• _Problem to solve_
All lines in the entries below that hold "rearranged" make up the answer.

(Stored items from a collection)
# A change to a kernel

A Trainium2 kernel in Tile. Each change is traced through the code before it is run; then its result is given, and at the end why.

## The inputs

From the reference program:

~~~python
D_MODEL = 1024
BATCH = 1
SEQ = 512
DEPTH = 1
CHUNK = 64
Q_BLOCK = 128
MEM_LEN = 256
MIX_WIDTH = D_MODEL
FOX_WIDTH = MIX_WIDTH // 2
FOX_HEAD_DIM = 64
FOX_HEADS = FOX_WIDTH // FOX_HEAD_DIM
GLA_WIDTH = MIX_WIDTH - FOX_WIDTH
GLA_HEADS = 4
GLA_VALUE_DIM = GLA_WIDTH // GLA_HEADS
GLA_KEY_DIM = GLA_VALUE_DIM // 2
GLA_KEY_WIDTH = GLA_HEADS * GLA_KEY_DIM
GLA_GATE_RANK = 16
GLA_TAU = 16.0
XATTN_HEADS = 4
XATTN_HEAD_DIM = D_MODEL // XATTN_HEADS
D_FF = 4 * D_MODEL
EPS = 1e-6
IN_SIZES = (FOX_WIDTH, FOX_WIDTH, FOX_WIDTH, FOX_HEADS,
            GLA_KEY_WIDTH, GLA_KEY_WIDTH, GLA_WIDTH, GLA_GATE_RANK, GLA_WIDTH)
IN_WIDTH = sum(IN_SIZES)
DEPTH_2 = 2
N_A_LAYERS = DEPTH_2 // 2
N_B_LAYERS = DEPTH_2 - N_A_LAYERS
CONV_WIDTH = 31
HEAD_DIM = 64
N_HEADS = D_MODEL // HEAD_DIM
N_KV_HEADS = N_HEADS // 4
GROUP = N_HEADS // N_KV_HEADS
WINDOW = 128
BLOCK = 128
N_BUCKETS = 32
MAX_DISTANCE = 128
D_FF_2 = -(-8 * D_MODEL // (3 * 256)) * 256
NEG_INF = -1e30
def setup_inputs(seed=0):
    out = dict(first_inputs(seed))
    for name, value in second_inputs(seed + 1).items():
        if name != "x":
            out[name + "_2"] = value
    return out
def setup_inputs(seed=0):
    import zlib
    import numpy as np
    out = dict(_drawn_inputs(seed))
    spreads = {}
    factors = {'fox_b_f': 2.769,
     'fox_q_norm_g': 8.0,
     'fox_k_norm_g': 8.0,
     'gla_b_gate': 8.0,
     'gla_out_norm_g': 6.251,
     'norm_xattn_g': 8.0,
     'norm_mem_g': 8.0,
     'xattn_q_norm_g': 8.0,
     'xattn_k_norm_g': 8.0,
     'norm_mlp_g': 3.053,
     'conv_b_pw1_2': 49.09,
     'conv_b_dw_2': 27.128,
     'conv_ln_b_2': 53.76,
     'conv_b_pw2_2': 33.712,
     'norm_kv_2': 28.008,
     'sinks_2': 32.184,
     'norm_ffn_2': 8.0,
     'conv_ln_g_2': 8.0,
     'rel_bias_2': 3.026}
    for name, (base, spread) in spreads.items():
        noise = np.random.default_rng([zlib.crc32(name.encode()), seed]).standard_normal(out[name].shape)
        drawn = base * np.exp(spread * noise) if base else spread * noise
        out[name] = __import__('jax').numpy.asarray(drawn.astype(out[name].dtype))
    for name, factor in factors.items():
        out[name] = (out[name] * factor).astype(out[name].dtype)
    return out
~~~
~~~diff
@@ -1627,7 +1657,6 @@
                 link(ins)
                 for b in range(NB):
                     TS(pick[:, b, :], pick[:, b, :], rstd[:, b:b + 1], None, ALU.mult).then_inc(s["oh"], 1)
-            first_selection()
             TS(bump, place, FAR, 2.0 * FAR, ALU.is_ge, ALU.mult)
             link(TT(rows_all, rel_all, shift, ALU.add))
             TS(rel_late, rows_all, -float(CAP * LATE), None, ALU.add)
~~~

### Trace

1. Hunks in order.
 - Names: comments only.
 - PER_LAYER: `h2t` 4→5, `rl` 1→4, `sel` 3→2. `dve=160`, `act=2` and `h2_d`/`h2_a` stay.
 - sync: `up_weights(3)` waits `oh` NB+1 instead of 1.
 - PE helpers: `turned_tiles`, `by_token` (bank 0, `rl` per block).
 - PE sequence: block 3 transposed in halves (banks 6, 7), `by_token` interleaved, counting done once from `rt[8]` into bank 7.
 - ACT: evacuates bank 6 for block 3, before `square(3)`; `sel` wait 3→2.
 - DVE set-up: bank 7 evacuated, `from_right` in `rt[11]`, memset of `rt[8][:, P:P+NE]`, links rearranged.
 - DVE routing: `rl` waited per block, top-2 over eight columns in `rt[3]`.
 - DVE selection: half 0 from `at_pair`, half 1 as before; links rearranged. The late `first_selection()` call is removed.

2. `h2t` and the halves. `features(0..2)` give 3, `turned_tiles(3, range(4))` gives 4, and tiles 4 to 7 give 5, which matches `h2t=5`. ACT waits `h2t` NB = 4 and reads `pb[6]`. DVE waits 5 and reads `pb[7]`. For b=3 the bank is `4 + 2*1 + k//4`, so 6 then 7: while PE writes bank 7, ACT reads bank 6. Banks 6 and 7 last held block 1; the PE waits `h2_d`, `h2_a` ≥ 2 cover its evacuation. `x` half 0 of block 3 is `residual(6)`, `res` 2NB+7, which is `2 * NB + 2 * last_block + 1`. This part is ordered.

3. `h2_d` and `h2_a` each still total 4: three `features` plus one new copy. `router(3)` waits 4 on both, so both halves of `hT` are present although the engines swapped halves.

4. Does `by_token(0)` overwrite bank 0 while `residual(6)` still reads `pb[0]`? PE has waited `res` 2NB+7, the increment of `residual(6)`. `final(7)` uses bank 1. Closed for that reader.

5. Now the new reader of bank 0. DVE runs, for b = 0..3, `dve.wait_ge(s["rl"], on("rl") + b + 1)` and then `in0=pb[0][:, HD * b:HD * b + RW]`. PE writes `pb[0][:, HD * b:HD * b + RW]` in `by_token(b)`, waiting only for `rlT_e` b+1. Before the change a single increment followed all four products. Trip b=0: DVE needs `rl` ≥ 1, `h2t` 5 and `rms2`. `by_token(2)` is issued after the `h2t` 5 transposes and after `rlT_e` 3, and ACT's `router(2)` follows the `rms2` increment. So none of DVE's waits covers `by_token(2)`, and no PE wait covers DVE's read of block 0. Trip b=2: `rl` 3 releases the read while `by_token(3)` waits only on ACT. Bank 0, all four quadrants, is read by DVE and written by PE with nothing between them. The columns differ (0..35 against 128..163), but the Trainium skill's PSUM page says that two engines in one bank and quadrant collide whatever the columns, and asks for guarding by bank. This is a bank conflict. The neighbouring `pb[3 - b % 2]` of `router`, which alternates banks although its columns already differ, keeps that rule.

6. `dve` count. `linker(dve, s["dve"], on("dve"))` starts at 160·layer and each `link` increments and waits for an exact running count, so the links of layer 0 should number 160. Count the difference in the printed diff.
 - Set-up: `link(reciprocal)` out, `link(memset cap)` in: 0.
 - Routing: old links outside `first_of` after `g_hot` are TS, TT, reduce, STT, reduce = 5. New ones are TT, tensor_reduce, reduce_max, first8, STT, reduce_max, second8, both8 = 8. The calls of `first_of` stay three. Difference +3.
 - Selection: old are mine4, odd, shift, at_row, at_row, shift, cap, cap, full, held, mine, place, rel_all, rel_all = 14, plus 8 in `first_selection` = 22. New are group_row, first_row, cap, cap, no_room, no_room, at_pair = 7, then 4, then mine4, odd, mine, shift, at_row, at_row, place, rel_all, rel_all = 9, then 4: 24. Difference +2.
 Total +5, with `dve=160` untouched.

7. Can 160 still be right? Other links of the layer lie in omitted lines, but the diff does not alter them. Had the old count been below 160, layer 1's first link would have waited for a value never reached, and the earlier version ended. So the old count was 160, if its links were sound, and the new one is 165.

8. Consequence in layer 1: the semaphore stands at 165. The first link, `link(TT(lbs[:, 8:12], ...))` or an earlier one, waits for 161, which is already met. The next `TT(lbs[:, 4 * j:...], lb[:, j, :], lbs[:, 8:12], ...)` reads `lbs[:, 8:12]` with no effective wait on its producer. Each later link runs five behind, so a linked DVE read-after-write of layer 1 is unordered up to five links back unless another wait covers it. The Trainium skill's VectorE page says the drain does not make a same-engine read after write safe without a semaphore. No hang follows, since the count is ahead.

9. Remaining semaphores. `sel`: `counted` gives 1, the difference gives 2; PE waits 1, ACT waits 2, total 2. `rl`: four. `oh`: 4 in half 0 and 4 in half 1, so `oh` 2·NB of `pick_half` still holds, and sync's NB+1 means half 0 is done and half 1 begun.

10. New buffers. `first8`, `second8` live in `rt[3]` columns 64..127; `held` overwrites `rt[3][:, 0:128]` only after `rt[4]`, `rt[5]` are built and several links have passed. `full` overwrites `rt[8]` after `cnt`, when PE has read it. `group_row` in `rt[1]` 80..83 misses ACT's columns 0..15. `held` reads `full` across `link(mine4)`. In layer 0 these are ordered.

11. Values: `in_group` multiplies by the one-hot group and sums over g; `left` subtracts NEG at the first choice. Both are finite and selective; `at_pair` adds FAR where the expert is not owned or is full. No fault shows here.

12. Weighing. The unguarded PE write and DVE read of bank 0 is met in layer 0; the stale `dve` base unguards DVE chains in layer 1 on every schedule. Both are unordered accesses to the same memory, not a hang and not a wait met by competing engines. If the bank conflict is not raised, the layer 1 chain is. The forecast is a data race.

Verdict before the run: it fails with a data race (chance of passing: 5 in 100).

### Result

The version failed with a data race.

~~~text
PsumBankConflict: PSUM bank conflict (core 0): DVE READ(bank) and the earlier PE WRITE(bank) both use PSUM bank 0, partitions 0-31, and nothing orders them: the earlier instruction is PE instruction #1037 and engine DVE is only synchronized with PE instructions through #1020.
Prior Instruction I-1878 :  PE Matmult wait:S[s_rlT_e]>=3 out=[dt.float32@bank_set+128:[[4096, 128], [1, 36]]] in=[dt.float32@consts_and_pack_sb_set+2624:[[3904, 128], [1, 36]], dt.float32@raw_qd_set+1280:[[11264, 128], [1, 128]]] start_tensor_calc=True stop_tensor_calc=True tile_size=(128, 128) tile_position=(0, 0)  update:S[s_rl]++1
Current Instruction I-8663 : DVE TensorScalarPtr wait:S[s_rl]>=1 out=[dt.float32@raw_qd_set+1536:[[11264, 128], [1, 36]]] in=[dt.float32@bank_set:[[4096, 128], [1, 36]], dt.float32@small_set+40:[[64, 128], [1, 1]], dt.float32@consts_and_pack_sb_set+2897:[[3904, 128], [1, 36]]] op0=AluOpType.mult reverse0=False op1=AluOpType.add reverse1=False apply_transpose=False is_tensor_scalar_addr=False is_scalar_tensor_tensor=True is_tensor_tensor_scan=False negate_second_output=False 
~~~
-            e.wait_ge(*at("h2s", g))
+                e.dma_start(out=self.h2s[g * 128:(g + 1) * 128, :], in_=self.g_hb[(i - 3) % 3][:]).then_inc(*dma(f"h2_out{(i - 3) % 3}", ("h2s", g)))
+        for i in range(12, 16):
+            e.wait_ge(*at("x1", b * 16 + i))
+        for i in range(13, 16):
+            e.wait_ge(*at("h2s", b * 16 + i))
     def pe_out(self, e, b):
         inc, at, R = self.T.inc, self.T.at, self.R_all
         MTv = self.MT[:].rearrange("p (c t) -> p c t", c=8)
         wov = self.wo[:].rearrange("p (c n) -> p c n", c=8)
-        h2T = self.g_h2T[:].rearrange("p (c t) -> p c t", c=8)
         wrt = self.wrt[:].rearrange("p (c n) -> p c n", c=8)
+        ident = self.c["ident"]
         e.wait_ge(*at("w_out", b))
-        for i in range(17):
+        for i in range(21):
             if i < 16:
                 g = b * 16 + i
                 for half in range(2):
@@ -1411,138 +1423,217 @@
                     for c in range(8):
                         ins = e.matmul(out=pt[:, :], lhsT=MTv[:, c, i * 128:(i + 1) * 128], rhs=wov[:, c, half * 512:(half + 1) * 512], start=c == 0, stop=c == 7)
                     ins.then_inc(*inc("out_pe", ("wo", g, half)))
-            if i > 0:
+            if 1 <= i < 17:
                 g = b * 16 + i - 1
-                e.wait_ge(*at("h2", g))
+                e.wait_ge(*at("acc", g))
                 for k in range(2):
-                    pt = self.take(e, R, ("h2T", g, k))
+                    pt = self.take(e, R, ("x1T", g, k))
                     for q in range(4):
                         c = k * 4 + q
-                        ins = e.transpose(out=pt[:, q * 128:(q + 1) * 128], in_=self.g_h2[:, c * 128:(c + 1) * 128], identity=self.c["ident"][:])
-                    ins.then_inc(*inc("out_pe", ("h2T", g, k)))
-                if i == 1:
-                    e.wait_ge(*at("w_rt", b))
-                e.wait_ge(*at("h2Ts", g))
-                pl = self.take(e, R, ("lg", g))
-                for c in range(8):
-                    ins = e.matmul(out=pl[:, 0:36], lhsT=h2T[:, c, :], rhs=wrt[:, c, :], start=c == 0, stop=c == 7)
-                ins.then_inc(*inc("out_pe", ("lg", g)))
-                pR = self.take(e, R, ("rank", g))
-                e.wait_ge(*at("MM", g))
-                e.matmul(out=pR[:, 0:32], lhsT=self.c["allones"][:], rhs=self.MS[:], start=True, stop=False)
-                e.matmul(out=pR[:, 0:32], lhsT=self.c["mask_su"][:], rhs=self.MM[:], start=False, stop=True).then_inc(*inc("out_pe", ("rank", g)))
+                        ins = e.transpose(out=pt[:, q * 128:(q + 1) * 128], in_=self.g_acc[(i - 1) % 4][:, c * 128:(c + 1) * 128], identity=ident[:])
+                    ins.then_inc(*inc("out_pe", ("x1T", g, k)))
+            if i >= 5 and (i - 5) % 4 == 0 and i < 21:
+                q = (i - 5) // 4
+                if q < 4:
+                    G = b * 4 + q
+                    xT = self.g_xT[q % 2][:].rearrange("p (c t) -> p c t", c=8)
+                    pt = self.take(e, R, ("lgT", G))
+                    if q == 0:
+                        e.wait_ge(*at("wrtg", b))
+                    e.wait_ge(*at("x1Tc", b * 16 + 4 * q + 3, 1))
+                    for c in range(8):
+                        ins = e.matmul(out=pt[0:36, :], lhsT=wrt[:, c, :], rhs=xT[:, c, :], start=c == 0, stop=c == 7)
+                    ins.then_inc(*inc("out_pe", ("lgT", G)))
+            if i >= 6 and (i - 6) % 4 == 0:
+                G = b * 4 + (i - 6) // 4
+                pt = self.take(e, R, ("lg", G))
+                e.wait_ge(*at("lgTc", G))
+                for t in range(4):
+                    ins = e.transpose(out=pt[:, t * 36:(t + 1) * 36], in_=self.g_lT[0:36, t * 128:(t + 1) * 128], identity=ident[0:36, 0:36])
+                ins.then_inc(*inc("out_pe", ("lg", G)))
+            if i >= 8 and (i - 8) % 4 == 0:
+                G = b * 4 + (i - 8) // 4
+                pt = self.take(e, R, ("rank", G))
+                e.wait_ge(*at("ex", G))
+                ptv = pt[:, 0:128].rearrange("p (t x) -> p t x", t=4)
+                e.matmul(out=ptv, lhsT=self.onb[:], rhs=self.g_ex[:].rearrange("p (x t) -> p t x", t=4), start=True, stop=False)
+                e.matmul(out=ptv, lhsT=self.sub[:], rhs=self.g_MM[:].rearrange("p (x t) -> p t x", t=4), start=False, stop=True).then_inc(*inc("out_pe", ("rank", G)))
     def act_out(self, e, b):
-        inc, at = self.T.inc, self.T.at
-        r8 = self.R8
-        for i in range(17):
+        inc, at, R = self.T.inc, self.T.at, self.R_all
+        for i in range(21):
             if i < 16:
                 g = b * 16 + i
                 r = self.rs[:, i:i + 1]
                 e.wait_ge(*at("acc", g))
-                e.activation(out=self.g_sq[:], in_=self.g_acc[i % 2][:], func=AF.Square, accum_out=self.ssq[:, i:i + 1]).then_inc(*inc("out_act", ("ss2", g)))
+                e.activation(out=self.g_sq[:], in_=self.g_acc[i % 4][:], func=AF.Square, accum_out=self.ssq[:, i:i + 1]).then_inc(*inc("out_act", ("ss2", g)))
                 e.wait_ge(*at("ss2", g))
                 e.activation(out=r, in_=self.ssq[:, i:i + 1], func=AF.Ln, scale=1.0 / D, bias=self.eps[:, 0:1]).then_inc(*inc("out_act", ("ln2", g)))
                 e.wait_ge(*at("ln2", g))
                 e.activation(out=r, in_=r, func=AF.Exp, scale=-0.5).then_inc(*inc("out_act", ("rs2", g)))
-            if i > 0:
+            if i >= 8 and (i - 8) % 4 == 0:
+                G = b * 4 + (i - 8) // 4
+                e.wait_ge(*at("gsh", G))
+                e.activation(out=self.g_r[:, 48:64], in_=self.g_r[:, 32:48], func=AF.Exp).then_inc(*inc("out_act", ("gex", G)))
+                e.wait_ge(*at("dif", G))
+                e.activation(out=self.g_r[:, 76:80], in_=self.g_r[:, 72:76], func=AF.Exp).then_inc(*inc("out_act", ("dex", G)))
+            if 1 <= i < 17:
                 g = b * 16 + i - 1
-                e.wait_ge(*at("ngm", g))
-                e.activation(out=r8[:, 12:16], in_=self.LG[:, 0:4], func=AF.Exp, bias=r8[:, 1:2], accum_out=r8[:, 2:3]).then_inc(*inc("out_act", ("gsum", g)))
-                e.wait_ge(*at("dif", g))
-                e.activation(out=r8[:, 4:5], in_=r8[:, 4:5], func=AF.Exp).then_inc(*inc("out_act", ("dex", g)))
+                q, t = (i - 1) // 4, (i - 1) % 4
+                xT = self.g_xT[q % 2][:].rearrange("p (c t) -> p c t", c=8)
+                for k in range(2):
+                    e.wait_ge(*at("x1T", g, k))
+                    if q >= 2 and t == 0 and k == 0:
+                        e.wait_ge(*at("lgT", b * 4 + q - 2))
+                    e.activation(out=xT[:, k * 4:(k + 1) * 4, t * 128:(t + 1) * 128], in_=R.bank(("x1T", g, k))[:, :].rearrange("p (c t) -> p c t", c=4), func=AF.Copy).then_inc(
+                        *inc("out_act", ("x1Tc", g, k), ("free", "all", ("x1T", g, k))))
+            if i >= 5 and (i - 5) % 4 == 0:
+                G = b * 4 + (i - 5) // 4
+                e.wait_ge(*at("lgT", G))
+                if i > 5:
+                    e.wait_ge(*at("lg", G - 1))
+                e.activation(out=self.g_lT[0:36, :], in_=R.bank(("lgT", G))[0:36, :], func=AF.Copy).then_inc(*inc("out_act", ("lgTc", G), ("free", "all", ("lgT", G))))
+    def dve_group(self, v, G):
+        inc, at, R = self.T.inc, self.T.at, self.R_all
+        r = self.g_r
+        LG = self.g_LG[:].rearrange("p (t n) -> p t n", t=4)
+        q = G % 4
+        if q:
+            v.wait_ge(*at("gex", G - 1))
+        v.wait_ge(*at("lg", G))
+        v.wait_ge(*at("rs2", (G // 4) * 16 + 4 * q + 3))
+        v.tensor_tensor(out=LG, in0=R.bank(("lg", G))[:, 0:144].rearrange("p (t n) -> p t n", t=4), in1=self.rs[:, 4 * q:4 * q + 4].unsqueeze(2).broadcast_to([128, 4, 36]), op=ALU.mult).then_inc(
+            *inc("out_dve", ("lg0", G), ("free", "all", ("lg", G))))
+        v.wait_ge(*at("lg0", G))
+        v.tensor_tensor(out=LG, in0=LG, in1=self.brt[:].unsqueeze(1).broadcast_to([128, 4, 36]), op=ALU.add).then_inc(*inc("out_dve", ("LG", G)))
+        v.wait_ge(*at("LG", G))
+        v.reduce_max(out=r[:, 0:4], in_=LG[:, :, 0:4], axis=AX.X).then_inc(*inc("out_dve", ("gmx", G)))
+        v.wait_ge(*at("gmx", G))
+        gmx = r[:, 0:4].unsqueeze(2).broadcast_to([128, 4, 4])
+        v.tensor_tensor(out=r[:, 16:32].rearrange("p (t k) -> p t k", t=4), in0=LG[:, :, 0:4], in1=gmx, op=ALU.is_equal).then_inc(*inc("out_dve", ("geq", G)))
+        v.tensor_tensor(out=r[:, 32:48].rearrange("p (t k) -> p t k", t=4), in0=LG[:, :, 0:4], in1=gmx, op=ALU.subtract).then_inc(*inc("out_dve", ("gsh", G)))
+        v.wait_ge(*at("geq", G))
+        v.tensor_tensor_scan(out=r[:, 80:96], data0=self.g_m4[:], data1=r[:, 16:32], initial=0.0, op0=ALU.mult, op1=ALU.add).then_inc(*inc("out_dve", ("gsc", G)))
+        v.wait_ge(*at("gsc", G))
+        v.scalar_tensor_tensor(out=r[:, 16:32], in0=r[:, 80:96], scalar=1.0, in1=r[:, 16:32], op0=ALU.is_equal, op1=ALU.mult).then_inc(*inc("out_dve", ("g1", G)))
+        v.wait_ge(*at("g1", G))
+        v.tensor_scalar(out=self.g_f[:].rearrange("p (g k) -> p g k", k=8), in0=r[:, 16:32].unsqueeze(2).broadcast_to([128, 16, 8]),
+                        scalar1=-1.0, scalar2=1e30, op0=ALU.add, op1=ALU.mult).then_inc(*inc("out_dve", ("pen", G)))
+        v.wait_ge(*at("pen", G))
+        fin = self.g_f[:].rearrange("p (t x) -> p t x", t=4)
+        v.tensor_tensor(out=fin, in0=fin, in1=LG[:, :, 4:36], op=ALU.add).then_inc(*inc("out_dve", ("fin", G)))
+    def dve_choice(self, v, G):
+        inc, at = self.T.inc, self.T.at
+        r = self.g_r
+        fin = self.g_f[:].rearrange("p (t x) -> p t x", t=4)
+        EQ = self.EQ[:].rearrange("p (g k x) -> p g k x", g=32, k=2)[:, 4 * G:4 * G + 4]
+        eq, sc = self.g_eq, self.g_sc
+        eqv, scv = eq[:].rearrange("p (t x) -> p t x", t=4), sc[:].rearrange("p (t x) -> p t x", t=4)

• _Result of the task_
 - DVE set-up: bank 7 evacuated, `from_right` in `rt[11]`, memset of `rt[8][:, P:P+NE]`, links rearranged.
 - DVE selection: half 0 from `at_pair`, half 1 as before; links rearranged. The late `first_selection()` call is removed.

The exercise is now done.